Directions. What you return must be an exact copy of the lines in the listing below between the line holding "first reader's completion." and the line holding "12. Remaining end.", inclusive, and nothing more.

===== Task data =====

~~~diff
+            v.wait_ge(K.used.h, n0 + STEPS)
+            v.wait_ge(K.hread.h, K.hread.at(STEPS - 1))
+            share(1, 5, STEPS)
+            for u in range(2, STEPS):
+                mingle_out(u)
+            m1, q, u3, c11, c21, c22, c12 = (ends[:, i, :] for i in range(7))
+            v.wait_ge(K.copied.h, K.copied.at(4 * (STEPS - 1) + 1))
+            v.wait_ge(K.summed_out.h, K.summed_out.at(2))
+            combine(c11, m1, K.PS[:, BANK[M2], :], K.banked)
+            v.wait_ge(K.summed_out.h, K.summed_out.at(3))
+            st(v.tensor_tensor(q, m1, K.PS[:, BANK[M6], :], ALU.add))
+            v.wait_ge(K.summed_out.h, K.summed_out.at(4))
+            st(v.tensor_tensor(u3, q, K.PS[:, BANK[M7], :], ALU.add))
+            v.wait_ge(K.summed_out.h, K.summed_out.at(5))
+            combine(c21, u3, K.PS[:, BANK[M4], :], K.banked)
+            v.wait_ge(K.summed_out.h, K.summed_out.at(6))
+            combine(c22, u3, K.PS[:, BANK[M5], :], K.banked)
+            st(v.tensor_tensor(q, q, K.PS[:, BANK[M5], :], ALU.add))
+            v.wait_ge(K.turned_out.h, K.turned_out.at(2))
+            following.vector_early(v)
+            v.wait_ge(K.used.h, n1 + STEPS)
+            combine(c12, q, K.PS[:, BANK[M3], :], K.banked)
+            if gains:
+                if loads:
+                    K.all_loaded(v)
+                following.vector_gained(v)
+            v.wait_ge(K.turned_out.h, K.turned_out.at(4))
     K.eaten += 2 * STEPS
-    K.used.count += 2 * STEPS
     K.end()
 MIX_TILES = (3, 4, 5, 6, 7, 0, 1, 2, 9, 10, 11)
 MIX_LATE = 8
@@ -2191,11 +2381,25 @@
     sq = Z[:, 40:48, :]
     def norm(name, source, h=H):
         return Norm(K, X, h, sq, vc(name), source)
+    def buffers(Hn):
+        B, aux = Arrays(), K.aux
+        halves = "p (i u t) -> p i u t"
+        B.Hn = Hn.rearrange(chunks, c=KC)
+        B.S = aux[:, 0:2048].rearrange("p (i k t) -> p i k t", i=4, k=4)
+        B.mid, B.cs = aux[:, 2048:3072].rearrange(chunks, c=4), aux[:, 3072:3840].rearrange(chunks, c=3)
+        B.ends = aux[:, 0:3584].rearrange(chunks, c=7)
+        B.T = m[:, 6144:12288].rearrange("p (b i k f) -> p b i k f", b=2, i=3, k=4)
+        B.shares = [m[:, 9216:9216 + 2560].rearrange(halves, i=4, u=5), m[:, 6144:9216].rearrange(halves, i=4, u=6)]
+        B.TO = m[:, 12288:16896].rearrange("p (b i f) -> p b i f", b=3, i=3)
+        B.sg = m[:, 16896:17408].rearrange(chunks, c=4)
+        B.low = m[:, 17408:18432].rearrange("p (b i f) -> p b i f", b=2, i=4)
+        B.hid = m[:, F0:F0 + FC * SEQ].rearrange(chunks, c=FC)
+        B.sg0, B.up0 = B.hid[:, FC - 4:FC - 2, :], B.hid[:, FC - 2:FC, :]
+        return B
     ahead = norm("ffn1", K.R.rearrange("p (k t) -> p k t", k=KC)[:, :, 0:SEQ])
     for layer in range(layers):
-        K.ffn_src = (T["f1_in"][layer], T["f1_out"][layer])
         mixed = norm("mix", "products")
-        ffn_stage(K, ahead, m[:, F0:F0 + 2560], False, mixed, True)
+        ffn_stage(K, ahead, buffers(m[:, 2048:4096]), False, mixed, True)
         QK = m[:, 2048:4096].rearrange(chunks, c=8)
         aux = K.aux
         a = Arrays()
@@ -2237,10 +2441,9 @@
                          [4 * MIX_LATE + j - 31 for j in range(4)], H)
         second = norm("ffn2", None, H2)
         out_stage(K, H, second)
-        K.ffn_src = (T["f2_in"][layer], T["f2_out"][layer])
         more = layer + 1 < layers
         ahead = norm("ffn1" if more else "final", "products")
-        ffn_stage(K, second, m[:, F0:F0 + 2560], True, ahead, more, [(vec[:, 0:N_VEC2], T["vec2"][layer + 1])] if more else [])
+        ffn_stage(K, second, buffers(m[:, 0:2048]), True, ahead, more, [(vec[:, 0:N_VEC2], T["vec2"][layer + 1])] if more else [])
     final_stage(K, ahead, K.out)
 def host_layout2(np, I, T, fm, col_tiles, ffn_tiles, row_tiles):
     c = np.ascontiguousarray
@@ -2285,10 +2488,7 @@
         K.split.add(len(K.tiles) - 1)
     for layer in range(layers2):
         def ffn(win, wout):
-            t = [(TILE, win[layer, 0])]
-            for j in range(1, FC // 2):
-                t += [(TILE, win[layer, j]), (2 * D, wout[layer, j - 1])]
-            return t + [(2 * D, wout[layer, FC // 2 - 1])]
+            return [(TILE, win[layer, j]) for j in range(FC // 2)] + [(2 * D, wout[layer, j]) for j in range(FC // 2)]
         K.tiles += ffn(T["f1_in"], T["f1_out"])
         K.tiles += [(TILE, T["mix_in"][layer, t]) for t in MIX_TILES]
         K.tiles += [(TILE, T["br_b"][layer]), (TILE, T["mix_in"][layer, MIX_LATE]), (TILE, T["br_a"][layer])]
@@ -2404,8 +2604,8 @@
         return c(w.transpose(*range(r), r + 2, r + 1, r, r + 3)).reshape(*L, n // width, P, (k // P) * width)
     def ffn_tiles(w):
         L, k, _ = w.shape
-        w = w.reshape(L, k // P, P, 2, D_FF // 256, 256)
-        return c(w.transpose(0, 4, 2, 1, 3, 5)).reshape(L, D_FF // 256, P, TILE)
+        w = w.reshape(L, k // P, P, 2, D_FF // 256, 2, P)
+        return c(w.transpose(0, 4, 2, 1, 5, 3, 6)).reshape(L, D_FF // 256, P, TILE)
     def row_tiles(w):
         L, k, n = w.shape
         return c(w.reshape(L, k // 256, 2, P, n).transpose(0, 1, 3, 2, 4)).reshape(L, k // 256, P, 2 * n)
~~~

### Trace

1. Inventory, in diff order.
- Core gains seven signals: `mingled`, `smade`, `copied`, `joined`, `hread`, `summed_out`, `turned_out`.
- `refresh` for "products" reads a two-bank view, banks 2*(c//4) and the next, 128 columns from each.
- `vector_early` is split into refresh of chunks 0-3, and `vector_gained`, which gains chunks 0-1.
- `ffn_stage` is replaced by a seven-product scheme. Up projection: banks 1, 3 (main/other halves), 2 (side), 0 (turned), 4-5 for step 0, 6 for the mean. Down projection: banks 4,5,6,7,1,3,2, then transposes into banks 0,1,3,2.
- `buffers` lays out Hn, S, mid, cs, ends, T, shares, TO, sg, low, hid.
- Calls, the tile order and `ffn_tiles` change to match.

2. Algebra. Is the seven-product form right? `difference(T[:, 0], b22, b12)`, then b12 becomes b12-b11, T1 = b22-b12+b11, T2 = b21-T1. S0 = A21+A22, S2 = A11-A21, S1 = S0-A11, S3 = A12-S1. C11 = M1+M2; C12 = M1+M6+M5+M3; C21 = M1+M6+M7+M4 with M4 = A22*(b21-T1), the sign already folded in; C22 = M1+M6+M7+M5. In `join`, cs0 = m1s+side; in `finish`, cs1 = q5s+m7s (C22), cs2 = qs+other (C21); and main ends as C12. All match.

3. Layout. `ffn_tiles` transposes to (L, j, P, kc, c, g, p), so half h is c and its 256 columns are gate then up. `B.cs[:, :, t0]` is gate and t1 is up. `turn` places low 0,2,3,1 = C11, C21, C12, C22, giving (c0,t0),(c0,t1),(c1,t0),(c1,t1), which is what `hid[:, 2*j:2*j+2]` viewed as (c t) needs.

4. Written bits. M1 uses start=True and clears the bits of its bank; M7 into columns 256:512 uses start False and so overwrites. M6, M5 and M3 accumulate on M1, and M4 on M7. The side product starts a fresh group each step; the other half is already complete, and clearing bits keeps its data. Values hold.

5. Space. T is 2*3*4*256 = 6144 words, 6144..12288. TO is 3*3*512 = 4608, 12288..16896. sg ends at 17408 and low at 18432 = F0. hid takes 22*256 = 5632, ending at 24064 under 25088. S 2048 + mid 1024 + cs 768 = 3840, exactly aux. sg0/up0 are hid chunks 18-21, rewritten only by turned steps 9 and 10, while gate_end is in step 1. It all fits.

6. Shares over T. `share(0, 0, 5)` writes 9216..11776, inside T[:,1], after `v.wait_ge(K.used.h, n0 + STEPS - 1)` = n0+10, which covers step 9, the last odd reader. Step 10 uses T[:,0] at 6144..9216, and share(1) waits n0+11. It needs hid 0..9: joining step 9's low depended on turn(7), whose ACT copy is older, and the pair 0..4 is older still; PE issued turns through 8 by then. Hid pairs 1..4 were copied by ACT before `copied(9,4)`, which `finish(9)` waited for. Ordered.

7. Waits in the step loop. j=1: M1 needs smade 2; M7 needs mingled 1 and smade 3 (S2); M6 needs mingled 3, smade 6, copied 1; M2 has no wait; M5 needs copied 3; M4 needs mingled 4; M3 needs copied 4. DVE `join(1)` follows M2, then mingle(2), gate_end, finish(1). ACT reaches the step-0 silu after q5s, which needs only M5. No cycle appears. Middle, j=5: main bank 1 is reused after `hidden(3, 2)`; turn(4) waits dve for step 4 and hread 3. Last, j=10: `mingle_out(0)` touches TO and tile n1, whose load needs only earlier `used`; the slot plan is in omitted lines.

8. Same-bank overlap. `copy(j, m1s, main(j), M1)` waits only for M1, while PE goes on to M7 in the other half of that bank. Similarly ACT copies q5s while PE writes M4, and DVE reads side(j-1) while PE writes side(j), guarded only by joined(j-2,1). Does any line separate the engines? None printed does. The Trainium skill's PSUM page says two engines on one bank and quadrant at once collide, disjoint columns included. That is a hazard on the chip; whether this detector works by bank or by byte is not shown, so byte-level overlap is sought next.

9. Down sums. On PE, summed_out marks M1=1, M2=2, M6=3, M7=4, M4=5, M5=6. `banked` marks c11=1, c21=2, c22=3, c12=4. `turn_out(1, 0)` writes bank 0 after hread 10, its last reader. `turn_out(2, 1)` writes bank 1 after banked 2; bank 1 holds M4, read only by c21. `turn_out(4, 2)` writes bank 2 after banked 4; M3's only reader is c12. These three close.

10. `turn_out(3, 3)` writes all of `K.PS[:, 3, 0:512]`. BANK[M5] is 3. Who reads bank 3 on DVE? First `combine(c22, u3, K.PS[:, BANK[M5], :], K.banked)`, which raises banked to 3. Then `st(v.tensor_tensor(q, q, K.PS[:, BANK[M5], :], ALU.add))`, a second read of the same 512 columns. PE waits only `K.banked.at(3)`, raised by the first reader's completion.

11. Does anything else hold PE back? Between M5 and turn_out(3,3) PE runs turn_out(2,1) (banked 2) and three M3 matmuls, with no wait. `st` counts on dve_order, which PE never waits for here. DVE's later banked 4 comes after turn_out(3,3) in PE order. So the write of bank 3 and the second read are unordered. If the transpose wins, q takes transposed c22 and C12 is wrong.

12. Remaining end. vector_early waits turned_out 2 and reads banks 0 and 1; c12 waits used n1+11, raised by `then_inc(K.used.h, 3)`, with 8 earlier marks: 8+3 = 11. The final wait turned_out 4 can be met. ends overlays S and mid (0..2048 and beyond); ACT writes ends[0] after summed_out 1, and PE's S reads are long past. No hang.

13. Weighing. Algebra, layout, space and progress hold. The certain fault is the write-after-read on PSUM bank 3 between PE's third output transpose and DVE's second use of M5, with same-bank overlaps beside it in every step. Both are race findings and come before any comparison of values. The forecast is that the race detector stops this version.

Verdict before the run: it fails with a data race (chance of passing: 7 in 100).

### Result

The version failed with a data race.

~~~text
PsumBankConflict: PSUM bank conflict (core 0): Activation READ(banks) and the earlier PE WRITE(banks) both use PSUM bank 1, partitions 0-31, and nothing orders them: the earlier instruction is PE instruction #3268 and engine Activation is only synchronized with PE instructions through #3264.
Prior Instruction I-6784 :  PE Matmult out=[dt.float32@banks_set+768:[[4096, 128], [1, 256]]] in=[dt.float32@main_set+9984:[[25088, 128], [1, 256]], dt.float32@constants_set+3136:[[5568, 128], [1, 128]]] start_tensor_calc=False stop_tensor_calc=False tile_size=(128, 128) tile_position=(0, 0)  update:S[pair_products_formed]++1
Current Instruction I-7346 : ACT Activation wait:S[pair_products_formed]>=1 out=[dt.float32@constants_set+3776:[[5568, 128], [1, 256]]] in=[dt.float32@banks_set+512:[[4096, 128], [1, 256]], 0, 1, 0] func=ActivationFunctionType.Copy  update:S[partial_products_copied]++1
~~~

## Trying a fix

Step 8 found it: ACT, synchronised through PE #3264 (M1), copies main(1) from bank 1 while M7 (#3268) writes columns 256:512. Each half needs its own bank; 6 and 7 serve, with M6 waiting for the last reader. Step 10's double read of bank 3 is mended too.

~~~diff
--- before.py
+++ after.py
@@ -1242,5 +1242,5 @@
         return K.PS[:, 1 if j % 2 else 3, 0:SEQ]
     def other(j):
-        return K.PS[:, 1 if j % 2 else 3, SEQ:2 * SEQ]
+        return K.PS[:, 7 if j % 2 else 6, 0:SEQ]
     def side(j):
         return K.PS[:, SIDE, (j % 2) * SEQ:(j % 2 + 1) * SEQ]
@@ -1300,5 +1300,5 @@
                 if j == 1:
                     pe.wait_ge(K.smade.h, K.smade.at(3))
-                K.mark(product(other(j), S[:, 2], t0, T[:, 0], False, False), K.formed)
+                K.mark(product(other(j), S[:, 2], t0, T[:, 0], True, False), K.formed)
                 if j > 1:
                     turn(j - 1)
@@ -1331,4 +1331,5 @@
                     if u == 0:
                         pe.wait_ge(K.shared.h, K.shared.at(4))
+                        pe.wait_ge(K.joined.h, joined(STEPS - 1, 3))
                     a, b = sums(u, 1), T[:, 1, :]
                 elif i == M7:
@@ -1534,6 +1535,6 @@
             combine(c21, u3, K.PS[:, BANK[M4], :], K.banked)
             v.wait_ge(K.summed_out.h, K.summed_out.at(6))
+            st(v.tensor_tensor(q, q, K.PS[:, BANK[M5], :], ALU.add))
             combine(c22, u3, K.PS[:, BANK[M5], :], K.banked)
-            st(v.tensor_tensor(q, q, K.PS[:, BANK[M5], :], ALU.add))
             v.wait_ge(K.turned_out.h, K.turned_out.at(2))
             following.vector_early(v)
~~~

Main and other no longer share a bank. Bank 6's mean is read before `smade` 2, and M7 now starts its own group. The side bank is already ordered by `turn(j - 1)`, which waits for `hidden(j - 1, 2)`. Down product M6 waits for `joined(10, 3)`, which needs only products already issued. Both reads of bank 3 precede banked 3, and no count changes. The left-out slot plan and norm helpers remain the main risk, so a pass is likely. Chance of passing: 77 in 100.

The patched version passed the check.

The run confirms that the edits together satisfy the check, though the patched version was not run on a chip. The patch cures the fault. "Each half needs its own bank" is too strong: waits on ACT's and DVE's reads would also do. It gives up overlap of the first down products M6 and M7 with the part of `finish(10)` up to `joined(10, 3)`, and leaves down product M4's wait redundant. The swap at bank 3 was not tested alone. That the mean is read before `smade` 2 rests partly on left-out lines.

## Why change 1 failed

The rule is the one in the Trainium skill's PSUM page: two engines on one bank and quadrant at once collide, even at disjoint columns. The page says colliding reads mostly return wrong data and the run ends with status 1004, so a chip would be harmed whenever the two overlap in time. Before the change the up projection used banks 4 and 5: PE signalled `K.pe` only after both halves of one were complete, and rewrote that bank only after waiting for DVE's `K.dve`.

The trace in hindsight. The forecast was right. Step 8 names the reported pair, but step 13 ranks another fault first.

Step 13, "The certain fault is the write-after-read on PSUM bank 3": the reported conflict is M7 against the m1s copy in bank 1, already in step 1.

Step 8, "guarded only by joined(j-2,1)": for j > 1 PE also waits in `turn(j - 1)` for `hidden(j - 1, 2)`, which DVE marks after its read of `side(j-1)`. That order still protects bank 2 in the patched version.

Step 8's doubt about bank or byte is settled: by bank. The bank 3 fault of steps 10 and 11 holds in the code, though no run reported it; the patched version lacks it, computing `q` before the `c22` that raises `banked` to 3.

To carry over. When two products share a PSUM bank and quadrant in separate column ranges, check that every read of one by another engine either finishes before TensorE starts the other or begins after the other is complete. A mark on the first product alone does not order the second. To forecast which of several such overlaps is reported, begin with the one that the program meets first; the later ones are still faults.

=====

Expected answer.
10. `turn_out(3, 3)` writes all of `K.PS[:, 3, 0:512]`. BANK[M5] is 3. Who reads bank 3 on DVE? First `combine(c22, u3, K.PS[:, BANK[M5], :], K.banked)`, which raises banked to 3. Then `st(v.tensor_tensor(q, q, K.PS[:, BANK[M5], :], ALU.add))`, a second read of the same 512 columns. PE waits only `K.banked.at(3)`, raised by the first reader's completion.

11. Does anything else hold PE back? Between M5 and turn_out(3,3) PE runs turn_out(2,1) (banked 2) and three M3 matmuls, with no wait. `st` counts on dve_order, which PE never waits for here. DVE's later banked 4 comes after turn_out(3,3) in PE order. So the write of bank 3 and the second read are unordered. If the transpose wins, q takes transposed c22 and C12 is wrong.

12. Remaining end. vector_early waits turned_out 2 and reads banks 0 and 1; c12 waits used n1+11, raised by `then_inc(K.used.h, 3)`, with 8 earlier marks: 8+3 = 11. The final wait turned_out 4 can be met. ends overlays S and mid (0..2048 and beyond); ACT writes ends[0] after summed_out 1, and PE's S reads are long past. No hang.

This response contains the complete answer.